Data items:
※ ※ ※

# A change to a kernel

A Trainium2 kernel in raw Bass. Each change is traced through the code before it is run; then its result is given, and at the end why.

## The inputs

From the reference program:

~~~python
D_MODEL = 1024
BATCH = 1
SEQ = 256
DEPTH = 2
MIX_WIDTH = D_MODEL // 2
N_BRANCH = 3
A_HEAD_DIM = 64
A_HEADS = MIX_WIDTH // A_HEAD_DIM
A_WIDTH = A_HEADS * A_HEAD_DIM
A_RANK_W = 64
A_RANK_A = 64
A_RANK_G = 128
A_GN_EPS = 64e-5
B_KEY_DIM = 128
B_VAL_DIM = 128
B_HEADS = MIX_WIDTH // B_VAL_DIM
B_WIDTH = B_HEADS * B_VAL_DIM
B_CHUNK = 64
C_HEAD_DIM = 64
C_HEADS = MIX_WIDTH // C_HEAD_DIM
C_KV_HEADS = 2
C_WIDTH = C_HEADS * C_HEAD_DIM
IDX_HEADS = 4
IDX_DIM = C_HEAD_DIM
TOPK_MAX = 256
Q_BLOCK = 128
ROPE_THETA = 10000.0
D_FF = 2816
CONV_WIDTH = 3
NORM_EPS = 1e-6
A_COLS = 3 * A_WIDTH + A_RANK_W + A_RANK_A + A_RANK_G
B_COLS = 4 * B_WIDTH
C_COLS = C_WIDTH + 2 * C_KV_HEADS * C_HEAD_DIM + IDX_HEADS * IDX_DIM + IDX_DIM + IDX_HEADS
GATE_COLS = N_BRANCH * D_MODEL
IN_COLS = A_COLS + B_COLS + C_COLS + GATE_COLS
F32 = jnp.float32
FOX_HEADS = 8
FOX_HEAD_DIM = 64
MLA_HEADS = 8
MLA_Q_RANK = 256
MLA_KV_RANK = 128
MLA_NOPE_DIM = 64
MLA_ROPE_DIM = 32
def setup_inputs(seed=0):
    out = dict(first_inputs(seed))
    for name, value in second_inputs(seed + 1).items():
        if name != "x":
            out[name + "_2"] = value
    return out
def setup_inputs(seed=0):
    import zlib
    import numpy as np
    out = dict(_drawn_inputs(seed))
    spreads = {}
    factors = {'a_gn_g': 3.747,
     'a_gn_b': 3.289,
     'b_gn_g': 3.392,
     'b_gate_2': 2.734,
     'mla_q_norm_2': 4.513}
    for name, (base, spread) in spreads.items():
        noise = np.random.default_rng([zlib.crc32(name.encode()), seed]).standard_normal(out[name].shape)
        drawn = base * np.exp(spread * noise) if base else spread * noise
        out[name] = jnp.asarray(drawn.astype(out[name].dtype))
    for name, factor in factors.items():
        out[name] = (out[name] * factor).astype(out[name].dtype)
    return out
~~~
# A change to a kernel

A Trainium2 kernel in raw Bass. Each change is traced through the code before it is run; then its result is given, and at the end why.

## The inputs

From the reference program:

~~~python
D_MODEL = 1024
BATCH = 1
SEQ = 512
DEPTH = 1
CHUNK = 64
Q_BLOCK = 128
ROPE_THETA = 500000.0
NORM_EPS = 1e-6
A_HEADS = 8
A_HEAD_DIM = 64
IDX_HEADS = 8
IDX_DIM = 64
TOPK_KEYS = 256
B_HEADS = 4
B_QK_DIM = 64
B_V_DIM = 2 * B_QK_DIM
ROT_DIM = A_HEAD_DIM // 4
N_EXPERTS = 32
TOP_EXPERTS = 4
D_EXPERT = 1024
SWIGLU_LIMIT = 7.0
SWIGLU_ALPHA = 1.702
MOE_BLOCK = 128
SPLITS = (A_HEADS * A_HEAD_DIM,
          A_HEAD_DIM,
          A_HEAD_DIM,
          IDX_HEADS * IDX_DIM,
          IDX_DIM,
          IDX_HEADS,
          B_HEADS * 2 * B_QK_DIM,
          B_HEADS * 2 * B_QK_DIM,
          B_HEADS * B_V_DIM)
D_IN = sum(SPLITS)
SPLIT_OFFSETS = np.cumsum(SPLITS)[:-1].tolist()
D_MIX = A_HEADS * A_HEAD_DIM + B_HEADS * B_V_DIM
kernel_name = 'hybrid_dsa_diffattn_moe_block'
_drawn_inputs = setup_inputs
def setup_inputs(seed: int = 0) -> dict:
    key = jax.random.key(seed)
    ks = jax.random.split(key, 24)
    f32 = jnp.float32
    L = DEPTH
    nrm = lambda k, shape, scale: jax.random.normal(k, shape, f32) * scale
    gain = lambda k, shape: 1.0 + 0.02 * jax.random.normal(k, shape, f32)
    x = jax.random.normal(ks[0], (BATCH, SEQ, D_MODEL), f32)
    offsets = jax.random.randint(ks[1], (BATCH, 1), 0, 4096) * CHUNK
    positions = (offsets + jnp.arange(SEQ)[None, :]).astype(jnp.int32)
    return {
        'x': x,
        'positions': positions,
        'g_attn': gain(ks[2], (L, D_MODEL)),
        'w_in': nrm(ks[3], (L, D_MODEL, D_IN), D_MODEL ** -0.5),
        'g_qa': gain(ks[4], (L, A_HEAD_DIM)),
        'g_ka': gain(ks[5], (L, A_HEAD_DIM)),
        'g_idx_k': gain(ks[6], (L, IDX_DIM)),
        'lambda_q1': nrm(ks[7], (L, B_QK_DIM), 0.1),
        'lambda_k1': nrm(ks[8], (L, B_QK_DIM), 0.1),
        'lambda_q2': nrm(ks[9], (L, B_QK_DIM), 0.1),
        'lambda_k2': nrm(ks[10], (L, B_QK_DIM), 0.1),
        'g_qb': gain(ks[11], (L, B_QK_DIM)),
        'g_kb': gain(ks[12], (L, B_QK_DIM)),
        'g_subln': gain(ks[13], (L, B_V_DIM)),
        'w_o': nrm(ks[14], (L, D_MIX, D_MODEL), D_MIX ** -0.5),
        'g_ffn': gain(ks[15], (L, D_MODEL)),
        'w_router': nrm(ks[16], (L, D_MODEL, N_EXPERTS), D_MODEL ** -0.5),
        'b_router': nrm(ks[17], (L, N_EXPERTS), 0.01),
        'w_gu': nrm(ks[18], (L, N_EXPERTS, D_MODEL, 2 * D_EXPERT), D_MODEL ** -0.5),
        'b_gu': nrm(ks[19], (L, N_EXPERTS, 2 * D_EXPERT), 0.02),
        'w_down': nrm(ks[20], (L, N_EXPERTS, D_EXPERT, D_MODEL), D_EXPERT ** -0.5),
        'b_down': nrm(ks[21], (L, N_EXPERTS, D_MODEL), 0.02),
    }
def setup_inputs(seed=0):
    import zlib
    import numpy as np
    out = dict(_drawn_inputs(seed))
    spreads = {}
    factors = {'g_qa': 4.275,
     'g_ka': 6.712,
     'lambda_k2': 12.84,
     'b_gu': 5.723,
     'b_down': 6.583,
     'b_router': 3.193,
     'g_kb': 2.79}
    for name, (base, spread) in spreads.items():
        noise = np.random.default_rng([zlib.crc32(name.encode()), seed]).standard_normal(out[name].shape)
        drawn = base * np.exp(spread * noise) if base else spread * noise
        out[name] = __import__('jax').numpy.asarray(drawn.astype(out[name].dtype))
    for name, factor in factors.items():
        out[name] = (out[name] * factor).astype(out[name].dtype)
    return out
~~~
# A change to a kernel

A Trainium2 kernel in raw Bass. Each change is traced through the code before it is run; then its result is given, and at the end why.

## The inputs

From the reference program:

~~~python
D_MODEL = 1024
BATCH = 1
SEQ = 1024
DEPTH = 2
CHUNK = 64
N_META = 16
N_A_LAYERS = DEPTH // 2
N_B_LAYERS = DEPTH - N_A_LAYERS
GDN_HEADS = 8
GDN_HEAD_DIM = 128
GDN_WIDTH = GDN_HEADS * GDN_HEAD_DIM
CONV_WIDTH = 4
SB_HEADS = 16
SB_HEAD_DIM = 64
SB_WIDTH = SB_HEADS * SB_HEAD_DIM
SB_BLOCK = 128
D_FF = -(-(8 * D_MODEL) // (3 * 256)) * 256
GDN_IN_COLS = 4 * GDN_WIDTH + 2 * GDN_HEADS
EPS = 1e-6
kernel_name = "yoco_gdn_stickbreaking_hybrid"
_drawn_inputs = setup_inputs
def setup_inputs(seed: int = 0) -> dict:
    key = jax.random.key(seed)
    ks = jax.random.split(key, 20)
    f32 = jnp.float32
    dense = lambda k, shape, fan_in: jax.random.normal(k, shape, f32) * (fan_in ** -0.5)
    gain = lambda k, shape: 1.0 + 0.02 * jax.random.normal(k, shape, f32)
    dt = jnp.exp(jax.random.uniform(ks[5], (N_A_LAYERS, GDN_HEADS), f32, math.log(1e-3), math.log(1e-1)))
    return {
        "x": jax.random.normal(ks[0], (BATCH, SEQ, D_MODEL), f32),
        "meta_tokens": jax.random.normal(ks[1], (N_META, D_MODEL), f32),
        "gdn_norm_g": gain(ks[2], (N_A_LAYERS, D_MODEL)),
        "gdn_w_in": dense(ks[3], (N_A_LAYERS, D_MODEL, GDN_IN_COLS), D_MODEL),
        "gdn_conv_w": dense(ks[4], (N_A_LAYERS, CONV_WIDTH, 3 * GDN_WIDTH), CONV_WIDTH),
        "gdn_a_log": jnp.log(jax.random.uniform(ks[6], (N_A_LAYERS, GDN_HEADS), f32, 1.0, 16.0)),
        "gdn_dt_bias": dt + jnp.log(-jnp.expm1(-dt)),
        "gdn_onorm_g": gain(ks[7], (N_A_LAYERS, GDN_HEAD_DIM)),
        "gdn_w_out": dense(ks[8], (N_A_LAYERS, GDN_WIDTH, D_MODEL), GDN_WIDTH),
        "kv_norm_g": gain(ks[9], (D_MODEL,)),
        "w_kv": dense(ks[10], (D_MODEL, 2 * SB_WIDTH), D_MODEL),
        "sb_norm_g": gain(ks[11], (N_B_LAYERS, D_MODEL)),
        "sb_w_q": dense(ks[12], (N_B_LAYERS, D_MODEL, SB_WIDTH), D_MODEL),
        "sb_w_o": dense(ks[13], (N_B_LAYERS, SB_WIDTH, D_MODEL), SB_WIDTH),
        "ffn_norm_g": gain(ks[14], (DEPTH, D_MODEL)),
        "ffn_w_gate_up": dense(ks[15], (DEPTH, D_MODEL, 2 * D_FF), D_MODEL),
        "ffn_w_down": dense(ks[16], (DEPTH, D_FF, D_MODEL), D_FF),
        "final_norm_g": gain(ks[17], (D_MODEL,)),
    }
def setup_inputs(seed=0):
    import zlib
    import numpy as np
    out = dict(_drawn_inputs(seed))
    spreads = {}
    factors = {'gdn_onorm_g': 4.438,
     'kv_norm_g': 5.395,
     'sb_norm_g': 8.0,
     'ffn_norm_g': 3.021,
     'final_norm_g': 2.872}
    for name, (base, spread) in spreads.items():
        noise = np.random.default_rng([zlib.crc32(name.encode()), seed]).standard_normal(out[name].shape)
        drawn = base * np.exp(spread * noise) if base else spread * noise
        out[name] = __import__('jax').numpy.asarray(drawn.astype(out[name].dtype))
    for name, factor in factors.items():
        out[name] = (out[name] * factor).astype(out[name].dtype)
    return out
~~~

※ ※ ※

TASK DESCRIPTION: The reply should hold only the lines from the top of the records through the line that has "C_HEAD_DIM = 64", each one exact.

WRITTEN ANSWER:
# A change to a kernel

A Trainium2 kernel in raw Bass. Each change is traced through the code before it is run; then its result is given, and at the end why.

## The inputs

From the reference program:

~~~python
D_MODEL = 1024
BATCH = 1
SEQ = 256
DEPTH = 2
MIX_WIDTH = D_MODEL // 2
N_BRANCH = 3
A_HEAD_DIM = 64
A_HEADS = MIX_WIDTH // A_HEAD_DIM
A_WIDTH = A_HEADS * A_HEAD_DIM
A_RANK_W = 64
A_RANK_A = 64
A_RANK_G = 128
A_GN_EPS = 64e-5
B_KEY_DIM = 128
B_VAL_DIM = 128
B_HEADS = MIX_WIDTH // B_VAL_DIM
B_WIDTH = B_HEADS * B_VAL_DIM
B_CHUNK = 64
C_HEAD_DIM = 64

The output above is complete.